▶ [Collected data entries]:
● ● ● ● ●

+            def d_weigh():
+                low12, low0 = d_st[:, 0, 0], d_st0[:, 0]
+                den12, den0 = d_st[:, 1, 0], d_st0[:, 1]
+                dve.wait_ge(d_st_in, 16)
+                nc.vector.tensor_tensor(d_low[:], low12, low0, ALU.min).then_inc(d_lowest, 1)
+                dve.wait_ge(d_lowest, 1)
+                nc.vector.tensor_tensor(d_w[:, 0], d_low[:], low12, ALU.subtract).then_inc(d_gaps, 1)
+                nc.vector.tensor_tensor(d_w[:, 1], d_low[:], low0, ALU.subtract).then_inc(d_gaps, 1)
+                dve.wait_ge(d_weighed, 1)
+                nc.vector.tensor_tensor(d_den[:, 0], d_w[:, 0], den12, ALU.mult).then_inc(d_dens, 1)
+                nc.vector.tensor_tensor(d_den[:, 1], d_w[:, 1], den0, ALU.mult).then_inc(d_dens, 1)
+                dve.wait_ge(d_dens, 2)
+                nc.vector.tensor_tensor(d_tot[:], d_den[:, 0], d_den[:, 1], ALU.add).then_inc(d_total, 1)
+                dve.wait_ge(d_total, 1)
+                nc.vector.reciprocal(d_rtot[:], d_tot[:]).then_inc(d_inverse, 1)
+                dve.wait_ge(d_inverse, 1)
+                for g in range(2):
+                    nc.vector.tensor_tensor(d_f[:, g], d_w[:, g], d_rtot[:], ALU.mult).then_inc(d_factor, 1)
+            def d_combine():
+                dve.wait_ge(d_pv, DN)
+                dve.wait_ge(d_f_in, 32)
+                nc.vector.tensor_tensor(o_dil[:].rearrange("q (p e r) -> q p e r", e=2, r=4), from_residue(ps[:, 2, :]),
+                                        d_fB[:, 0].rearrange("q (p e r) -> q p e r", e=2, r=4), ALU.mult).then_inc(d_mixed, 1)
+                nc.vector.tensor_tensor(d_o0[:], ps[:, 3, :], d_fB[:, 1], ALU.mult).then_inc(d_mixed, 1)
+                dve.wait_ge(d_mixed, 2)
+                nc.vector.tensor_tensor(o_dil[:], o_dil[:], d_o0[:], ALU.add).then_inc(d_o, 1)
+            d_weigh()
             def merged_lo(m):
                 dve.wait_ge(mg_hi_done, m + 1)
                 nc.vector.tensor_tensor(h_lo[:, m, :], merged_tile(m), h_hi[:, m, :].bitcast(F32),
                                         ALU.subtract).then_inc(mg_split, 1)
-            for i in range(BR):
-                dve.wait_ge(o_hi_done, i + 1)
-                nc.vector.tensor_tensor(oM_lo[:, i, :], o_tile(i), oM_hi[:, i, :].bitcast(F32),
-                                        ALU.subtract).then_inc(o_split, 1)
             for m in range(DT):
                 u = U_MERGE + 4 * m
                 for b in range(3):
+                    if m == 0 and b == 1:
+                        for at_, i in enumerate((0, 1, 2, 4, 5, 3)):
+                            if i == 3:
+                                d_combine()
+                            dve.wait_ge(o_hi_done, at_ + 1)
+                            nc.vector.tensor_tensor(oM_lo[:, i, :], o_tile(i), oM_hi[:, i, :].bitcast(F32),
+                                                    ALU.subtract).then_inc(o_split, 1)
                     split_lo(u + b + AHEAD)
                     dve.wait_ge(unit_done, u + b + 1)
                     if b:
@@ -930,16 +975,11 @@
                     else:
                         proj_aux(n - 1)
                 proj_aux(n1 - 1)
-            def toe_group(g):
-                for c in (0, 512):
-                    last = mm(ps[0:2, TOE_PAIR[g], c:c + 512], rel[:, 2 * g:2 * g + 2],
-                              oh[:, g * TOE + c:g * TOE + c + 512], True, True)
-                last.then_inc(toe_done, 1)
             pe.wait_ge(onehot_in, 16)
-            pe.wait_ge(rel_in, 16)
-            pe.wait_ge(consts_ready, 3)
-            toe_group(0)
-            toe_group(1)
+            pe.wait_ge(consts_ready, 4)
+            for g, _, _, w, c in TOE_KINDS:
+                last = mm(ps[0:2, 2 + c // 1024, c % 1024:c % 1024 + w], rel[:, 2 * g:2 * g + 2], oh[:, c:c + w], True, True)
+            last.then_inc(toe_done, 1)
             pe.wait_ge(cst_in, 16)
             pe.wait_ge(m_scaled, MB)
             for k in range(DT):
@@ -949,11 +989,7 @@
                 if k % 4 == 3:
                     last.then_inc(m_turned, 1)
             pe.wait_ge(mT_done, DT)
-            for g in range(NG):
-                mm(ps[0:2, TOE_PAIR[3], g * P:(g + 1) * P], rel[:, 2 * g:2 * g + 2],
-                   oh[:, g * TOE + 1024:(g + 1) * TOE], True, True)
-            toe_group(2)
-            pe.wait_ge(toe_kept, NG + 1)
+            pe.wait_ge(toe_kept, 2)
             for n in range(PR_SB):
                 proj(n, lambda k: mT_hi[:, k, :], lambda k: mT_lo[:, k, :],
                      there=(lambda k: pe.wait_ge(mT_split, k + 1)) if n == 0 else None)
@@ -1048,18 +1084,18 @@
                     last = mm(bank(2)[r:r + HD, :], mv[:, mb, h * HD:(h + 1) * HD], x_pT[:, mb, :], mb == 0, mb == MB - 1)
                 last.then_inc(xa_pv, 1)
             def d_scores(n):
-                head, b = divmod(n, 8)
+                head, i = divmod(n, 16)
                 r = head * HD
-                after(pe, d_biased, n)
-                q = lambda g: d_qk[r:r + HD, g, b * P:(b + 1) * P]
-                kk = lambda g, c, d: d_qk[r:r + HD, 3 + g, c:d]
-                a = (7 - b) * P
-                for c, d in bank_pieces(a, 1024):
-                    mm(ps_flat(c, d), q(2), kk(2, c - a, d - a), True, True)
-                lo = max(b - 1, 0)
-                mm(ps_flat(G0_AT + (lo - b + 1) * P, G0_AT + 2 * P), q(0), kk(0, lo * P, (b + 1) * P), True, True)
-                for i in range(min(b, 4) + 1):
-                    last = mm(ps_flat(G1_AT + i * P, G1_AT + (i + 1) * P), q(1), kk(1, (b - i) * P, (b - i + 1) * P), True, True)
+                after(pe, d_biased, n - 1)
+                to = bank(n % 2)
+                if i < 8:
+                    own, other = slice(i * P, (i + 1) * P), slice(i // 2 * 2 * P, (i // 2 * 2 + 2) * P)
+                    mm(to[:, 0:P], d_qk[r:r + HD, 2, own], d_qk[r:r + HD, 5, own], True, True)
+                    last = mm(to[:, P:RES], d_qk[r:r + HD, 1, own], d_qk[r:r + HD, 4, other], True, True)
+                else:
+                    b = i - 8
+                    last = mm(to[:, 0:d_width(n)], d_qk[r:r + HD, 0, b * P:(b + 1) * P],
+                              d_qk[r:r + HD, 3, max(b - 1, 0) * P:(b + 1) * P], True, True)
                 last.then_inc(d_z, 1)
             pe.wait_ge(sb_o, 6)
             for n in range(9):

● ● ● ● ●

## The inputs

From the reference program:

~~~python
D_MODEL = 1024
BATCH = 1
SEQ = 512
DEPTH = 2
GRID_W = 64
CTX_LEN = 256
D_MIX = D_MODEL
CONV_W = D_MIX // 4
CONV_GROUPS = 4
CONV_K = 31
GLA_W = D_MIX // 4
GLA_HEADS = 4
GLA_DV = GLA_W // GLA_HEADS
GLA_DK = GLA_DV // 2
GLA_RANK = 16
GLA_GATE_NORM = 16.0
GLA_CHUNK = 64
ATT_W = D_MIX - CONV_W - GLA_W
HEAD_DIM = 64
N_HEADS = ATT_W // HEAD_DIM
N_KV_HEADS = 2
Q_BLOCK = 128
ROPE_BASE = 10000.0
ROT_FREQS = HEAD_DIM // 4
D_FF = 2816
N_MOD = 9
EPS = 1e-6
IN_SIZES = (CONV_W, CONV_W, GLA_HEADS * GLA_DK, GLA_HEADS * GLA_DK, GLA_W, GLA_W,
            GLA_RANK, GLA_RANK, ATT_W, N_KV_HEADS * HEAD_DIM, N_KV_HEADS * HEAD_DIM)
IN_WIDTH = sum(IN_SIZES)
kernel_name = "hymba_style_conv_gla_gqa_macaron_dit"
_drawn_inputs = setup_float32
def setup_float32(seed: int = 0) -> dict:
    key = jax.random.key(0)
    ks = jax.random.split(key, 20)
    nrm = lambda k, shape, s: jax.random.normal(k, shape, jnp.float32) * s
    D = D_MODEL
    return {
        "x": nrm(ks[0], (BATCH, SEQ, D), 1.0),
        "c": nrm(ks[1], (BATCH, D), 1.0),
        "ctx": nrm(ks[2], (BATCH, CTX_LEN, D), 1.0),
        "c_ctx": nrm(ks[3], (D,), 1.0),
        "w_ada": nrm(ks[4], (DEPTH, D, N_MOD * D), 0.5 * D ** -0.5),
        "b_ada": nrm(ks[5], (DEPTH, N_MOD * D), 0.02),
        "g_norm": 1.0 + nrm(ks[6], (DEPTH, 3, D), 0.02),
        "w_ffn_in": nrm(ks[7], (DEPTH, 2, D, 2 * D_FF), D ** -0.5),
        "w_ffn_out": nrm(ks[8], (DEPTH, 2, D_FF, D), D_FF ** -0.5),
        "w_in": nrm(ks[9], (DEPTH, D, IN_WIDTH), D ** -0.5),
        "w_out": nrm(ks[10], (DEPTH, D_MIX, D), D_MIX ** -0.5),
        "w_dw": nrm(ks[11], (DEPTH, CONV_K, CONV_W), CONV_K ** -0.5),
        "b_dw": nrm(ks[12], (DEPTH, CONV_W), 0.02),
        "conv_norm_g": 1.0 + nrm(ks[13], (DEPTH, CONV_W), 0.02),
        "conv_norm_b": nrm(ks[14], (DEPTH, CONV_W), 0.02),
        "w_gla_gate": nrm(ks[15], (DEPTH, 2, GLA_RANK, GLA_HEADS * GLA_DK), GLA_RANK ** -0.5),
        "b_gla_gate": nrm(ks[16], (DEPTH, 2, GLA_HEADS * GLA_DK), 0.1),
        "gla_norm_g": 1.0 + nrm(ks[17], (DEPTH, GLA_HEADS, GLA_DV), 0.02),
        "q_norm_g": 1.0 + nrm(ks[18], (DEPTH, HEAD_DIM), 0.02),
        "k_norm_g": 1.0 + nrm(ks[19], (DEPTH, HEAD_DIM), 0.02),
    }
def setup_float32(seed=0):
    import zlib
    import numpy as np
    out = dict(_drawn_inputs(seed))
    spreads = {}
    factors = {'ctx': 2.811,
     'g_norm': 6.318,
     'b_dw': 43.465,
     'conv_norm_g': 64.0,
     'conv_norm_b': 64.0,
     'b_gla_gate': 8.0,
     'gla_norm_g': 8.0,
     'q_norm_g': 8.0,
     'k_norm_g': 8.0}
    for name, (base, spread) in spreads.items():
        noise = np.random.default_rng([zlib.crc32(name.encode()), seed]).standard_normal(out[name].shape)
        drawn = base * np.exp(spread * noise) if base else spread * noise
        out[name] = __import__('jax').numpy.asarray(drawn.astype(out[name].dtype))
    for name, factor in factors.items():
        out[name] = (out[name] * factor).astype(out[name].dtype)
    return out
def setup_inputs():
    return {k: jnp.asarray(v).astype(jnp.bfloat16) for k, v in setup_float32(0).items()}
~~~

● ● ● ● ●

▶ [What you are asked to do]:
Return a copy of every line in the records that includes the string "asarray".

▶ [Exercise output]:
        out[name] = __import__('jax').numpy.asarray(drawn.astype(out[name].dtype))
    return {k: jnp.asarray(v).astype(jnp.bfloat16) for k, v in setup_float32(0).items()}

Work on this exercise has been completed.